** Record extracts follows **
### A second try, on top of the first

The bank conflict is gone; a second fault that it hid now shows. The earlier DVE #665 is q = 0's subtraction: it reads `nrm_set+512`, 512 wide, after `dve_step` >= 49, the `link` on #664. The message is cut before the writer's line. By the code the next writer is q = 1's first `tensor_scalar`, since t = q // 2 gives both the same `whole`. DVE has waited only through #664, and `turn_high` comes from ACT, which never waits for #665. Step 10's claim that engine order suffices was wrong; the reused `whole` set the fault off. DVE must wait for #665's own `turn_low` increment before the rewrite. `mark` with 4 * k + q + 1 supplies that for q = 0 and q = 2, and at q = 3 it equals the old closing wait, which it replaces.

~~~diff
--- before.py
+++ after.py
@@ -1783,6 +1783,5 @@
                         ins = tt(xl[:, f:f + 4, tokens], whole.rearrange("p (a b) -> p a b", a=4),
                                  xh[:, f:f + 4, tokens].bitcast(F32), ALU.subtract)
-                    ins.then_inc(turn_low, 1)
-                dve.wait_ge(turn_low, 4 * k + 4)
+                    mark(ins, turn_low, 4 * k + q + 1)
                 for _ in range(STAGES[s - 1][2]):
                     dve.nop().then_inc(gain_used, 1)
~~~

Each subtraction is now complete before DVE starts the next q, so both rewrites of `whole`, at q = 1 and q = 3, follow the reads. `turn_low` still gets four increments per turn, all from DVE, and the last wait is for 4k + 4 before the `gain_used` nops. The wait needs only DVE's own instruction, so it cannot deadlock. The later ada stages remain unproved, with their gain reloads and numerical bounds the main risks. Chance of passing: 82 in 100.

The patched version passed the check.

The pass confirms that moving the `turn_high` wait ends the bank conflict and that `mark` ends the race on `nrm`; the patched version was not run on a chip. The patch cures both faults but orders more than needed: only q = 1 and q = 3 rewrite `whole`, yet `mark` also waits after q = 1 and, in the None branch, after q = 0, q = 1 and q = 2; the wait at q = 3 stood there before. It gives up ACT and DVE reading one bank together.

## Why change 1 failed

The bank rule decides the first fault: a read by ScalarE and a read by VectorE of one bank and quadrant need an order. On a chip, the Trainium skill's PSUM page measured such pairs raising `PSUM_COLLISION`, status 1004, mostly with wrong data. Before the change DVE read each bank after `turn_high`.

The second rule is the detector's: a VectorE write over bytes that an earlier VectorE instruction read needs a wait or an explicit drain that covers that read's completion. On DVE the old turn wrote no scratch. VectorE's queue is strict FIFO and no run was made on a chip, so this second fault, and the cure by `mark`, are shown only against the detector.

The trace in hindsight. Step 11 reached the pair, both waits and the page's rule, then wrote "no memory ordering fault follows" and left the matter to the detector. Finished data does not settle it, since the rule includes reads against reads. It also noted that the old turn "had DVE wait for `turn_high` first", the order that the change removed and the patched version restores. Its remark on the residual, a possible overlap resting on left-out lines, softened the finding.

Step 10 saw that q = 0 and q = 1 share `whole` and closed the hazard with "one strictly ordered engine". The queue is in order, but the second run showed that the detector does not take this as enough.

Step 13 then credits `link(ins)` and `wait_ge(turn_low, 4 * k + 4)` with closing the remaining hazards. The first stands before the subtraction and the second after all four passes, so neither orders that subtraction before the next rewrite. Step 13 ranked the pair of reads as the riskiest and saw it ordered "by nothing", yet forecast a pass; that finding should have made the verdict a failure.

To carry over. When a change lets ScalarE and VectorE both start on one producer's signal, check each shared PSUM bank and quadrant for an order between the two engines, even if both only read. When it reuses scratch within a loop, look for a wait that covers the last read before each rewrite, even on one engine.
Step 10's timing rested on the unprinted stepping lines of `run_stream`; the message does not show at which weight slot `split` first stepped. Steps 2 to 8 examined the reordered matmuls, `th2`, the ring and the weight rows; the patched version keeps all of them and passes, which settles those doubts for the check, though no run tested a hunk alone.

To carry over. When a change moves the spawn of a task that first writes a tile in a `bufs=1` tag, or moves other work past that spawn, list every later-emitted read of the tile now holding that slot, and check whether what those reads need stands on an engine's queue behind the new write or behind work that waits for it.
** End of Record extracts **
Please write out every record shown above exactly as it reads.

### A second try, on top of the first

The bank conflict is gone; a second fault that it hid now shows. The earlier DVE #665 is q = 0's subtraction: it reads `nrm_set+512`, 512 wide, after `dve_step` >= 49, the `link` on #664. The message is cut before the writer's line. By the code the next writer is q = 1's first `tensor_scalar`, since t = q // 2 gives both the same `whole`. DVE has waited only through #664, and `turn_high` comes from ACT, which never waits for #665. Step 10's claim that engine order suffices was wrong; the reused `whole` set the fault off. DVE must wait for #665's own `turn_low` increment before the rewrite. `mark` with 4 * k + q + 1 supplies that for q = 0 and q = 2, and at q = 3 it equals the old closing wait, which it replaces.

~~~diff
--- before.py
+++ after.py
@@ -1783,6 +1783,5 @@
                         ins = tt(xl[:, f:f + 4, tokens], whole.rearrange("p (a b) -> p a b", a=4),
                                  xh[:, f:f + 4, tokens].bitcast(F32), ALU.subtract)
-                    ins.then_inc(turn_low, 1)
-                dve.wait_ge(turn_low, 4 * k + 4)
+                    mark(ins, turn_low, 4 * k + q + 1)
                 for _ in range(STAGES[s - 1][2]):
                     dve.nop().then_inc(gain_used, 1)
~~~

Each subtraction is now complete before DVE starts the next q, so both rewrites of `whole`, at q = 1 and q = 3, follow the reads. `turn_low` still gets four increments per turn, all from DVE, and the last wait is for 4k + 4 before the `gain_used` nops. The wait needs only DVE's own instruction, so it cannot deadlock. The later ada stages remain unproved, with their gain reloads and numerical bounds the main risks. Chance of passing: 82 in 100.

The patched version passed the check.

The pass confirms that moving the `turn_high` wait ends the bank conflict and that `mark` ends the race on `nrm`; the patched version was not run on a chip. The patch cures both faults but orders more than needed: only q = 1 and q = 3 rewrite `whole`, yet `mark` also waits after q = 1 and, in the None branch, after q = 0, q = 1 and q = 2; the wait at q = 3 stood there before. It gives up ACT and DVE reading one bank together.

## Why change 1 failed

The bank rule decides the first fault: a read by ScalarE and a read by VectorE of one bank and quadrant need an order. On a chip, the Trainium skill's PSUM page measured such pairs raising `PSUM_COLLISION`, status 1004, mostly with wrong data. Before the change DVE read each bank after `turn_high`.

The second rule is the detector's: a VectorE write over bytes that an earlier VectorE instruction read needs a wait or an explicit drain that covers that read's completion. On DVE the old turn wrote no scratch. VectorE's queue is strict FIFO and no run was made on a chip, so this second fault, and the cure by `mark`, are shown only against the detector.

The trace in hindsight. Step 11 reached the pair, both waits and the page's rule, then wrote "no memory ordering fault follows" and left the matter to the detector. Finished data does not settle it, since the rule includes reads against reads. It also noted that the old turn "had DVE wait for `turn_high` first", the order that the change removed and the patched version restores. Its remark on the residual, a possible overlap resting on left-out lines, softened the finding.

Step 10 saw that q = 0 and q = 1 share `whole` and closed the hazard with "one strictly ordered engine". The queue is in order, but the second run showed that the detector does not take this as enough.

Step 13 then credits `link(ins)` and `wait_ge(turn_low, 4 * k + 4)` with closing the remaining hazards. The first stands before the subtraction and the second after all four passes, so neither orders that subtraction before the next rewrite. Step 13 ranked the pair of reads as the riskiest and saw it ordered "by nothing", yet forecast a pass; that finding should have made the verdict a failure.

To carry over. When a change lets ScalarE and VectorE both start on one producer's signal, check each shared PSUM bank and quadrant for an order between the two engines, even if both only read. When it reuses scratch within a loop, look for a wait that covers the last read before each rewrite, even on one engine.
Step 10's timing rested on the unprinted stepping lines of `run_stream`; the message does not show at which weight slot `split` first stepped. Steps 2 to 8 examined the reordered matmuls, `th2`, the ring and the weight rows; the patched version keeps all of them and passes, which settles those doubts for the check, though no run tested a hunk alone.

To carry over. When a change moves the spawn of a task that first writes a tile in a `bufs=1` tag, or moves other work past that spawn, list every later-emitted read of the tile now holding that slot, and check whether what those reads need stands on an engine's queue behind the new write or behind work that waits for it.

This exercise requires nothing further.